┌────────

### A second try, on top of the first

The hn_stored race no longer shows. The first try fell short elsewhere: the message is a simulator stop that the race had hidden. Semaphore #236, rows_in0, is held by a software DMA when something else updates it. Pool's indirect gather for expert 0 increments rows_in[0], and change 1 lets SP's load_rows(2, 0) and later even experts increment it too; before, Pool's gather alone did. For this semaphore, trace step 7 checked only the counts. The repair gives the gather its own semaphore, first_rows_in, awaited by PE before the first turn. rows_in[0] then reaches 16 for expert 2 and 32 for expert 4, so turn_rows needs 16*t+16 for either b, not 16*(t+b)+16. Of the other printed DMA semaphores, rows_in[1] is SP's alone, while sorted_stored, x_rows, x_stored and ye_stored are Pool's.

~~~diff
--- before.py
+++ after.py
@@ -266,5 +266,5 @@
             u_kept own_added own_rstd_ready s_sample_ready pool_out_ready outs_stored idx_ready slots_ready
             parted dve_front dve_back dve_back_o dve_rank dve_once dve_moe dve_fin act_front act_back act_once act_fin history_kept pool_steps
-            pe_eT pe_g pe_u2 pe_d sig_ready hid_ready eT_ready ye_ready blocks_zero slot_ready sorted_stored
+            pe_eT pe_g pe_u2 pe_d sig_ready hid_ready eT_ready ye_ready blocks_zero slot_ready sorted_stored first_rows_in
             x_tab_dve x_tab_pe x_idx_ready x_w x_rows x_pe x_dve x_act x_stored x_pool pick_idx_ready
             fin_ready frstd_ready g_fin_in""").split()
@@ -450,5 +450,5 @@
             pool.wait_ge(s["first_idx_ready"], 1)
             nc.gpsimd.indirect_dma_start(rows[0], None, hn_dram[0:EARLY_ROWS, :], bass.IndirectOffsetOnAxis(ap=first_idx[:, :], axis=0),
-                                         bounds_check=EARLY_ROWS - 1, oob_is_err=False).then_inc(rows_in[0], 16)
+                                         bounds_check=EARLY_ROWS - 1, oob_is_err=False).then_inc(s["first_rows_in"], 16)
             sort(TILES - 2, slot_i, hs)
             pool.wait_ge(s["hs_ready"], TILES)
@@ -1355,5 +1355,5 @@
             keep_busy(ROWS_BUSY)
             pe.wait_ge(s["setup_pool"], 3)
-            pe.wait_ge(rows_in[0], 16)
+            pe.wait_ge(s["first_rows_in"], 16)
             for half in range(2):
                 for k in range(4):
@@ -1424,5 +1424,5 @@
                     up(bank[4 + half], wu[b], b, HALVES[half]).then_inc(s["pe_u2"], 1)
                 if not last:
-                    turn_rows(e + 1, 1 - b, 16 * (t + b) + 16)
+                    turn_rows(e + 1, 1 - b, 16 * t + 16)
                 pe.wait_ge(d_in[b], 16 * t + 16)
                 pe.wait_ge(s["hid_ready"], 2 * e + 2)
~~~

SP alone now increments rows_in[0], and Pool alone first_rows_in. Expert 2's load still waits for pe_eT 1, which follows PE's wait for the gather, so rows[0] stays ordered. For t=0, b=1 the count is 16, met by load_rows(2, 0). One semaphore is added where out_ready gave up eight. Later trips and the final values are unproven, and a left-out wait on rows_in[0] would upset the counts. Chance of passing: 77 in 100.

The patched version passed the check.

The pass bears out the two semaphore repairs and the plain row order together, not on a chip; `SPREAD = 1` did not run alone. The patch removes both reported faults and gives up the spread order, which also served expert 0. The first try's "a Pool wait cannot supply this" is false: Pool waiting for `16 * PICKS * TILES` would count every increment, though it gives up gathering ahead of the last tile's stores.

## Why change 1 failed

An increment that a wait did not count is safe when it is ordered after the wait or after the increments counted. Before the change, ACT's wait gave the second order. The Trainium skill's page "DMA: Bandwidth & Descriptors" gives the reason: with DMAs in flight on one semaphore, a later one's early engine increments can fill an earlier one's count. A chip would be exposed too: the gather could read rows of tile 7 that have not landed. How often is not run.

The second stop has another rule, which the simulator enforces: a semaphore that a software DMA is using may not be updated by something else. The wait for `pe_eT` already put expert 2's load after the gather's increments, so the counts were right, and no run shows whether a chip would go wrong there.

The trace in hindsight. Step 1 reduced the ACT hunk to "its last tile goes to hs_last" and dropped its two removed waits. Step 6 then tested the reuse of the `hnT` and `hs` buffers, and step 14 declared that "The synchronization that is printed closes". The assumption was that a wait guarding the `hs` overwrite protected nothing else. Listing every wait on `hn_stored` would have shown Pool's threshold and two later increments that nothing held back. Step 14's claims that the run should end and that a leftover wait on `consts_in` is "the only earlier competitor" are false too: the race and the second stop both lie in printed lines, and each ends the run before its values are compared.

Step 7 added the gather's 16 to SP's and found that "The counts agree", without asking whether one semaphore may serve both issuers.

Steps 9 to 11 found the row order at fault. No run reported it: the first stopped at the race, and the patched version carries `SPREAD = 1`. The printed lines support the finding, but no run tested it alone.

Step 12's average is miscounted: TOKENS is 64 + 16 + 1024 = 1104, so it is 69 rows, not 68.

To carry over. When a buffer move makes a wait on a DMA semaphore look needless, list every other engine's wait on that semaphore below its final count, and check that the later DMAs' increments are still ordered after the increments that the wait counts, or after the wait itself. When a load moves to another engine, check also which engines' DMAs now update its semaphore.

└────────

• [Task objective] For the records above, give the number of lines that include the string "patched", with nothing added.

• [Solution for this problem] 2